Task goal: Out of all the lines below, count those with the word "bank". Give the number only.
____
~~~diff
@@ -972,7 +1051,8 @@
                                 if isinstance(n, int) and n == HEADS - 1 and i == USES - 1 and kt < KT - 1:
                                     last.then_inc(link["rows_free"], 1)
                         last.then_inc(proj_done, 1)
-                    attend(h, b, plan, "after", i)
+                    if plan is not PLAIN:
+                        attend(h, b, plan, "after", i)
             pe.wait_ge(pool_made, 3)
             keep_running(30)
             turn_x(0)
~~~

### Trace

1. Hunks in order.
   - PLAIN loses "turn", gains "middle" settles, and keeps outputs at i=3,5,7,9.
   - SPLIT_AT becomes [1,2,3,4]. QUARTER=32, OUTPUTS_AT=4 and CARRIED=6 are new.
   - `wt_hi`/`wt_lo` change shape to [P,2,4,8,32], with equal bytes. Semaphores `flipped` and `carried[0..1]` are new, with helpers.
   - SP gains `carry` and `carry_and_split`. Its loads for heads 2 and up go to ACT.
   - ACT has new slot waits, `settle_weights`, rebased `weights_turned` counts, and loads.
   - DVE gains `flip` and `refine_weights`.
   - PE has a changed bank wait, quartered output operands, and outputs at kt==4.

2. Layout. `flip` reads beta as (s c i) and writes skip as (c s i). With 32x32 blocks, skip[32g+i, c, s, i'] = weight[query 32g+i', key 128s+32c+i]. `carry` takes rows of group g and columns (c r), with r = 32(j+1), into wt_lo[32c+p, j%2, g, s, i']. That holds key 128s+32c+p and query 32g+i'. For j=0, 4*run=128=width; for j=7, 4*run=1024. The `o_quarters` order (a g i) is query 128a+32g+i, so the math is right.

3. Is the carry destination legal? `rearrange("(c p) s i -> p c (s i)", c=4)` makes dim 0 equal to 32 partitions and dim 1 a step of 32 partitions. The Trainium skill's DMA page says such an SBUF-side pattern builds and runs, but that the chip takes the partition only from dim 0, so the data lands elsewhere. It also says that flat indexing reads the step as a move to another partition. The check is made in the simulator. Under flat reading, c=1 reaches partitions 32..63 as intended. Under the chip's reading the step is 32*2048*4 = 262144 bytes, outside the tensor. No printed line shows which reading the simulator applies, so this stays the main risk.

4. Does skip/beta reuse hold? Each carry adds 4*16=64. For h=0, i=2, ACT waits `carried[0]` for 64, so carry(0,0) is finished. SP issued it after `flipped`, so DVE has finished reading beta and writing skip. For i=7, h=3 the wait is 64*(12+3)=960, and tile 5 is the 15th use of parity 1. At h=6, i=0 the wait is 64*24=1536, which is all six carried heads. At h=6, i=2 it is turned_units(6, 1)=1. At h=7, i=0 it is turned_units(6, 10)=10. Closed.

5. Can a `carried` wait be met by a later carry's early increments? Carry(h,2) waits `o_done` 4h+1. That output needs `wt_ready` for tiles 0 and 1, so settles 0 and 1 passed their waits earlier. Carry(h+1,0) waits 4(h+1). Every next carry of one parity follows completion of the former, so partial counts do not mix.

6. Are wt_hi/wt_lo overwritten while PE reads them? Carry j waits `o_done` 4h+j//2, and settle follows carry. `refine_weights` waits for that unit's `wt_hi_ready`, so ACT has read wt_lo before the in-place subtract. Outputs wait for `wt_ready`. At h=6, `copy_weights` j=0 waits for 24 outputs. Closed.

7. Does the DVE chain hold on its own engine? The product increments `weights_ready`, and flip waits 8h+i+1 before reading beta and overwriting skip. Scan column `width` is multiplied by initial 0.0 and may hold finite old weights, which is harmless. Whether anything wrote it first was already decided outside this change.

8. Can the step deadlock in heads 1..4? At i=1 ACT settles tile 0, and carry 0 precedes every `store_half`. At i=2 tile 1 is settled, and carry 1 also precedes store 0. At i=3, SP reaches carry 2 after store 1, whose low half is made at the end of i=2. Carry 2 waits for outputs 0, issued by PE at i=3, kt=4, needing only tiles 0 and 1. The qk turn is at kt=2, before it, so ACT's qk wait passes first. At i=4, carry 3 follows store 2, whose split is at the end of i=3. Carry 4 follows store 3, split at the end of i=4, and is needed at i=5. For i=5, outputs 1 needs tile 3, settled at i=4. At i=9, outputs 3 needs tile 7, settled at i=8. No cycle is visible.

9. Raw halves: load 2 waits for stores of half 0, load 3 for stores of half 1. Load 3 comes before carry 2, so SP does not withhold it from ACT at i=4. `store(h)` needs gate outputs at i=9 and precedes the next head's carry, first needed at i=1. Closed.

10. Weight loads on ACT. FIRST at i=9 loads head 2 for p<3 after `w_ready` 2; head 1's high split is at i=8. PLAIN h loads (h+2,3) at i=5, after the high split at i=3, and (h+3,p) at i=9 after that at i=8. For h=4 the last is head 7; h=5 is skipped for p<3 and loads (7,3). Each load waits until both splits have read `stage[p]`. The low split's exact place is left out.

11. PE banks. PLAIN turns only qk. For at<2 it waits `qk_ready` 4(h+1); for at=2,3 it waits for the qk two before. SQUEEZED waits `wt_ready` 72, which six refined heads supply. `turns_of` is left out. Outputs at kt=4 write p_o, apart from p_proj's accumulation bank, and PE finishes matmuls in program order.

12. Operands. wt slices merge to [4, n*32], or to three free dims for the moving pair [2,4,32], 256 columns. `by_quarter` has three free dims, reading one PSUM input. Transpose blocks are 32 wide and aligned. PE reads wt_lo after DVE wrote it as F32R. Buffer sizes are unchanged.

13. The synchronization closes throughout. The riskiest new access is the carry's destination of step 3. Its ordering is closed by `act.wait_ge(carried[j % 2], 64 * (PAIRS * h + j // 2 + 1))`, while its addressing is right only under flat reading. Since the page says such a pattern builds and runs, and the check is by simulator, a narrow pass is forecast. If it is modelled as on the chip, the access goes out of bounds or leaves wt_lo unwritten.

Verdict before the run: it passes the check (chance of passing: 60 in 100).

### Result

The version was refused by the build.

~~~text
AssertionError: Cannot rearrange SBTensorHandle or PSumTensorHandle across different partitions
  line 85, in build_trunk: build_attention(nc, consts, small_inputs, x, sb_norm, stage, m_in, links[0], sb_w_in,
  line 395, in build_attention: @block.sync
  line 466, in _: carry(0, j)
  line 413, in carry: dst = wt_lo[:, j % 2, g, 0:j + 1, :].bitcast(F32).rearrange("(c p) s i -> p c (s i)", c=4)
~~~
____
Output: 2